_Problem requirements:_
Keyword search on "noise": report each line of the records that contains it.

-------- Dataset records --------

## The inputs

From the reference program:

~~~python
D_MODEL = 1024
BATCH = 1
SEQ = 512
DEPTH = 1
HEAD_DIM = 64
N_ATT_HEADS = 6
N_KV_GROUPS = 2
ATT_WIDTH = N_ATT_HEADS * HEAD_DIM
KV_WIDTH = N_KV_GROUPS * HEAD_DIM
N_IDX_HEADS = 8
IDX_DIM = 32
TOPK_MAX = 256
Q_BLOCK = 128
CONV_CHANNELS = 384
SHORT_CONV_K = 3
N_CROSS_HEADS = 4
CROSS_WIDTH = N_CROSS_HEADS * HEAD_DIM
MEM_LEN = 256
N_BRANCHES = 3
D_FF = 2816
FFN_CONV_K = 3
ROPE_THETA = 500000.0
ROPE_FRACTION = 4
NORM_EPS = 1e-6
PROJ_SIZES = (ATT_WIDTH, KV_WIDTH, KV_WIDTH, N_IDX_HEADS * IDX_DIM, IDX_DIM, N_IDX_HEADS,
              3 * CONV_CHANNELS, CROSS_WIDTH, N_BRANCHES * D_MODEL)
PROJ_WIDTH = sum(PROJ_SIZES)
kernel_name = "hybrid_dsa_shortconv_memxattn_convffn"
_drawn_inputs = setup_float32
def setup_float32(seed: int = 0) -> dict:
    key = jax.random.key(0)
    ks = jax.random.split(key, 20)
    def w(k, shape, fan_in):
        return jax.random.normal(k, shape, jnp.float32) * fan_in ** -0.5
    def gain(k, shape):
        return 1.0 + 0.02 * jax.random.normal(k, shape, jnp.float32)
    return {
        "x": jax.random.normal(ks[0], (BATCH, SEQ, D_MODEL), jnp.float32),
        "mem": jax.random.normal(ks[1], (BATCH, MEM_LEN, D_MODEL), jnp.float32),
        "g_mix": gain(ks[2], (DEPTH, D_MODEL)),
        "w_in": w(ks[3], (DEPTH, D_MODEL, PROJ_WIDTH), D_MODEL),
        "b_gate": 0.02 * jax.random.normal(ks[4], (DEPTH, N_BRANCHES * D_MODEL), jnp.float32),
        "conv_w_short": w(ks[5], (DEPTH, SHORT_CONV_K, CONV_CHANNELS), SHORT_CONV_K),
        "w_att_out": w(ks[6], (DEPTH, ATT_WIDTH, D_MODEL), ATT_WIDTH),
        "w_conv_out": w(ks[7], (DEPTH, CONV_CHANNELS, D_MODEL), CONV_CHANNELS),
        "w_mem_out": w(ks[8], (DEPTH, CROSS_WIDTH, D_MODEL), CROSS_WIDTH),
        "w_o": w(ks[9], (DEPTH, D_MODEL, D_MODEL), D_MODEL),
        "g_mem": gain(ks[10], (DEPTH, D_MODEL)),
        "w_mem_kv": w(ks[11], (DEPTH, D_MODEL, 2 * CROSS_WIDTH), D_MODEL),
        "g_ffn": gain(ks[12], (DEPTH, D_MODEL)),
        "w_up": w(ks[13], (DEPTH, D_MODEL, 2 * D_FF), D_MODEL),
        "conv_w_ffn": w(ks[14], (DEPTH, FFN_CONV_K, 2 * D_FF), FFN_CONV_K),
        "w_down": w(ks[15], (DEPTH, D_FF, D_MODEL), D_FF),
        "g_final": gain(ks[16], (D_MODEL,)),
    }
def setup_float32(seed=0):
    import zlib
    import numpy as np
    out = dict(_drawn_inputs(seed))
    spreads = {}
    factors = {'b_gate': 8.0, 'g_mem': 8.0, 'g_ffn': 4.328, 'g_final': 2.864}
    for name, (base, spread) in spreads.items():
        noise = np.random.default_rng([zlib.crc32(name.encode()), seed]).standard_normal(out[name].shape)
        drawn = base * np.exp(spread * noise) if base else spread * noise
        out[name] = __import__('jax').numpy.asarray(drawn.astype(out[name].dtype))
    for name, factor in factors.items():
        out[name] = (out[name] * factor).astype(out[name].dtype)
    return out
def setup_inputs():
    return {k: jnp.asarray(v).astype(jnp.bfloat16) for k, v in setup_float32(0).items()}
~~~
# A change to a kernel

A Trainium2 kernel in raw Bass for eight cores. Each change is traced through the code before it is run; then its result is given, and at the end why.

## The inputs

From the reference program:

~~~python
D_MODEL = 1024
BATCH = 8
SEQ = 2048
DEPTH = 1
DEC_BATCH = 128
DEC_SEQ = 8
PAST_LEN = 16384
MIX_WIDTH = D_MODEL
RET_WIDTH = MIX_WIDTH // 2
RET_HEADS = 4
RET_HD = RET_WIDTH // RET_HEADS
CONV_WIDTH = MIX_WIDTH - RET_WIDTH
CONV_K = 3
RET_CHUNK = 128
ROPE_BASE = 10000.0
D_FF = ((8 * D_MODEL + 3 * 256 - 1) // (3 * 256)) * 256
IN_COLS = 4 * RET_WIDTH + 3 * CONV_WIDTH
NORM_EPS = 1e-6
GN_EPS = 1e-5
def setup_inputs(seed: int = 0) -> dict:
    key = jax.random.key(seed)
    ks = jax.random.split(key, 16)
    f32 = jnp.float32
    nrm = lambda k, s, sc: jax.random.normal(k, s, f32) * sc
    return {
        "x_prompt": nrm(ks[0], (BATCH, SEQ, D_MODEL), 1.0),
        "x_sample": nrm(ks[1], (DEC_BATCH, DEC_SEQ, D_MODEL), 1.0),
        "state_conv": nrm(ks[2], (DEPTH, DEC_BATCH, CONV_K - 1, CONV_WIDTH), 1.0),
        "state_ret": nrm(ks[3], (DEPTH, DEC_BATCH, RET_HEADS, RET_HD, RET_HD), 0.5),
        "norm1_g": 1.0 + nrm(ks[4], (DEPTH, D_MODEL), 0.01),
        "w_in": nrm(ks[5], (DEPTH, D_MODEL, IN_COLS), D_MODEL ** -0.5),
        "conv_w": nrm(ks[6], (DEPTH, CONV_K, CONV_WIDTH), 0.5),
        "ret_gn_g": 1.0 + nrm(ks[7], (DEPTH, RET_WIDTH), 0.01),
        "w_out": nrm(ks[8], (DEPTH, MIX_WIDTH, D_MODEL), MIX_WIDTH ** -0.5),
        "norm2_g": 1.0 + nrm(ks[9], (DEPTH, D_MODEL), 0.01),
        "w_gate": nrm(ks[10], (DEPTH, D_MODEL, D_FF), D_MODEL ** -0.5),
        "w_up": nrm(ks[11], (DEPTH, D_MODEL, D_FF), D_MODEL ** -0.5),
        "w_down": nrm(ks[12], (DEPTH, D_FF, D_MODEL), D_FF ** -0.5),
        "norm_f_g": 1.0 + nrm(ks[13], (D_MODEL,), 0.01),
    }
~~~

--------

_Exercise response:_
        noise = np.random.default_rng([zlib.crc32(name.encode()), seed]).standard_normal(out[name].shape)
        drawn = base * np.exp(spread * noise) if base else spread * noise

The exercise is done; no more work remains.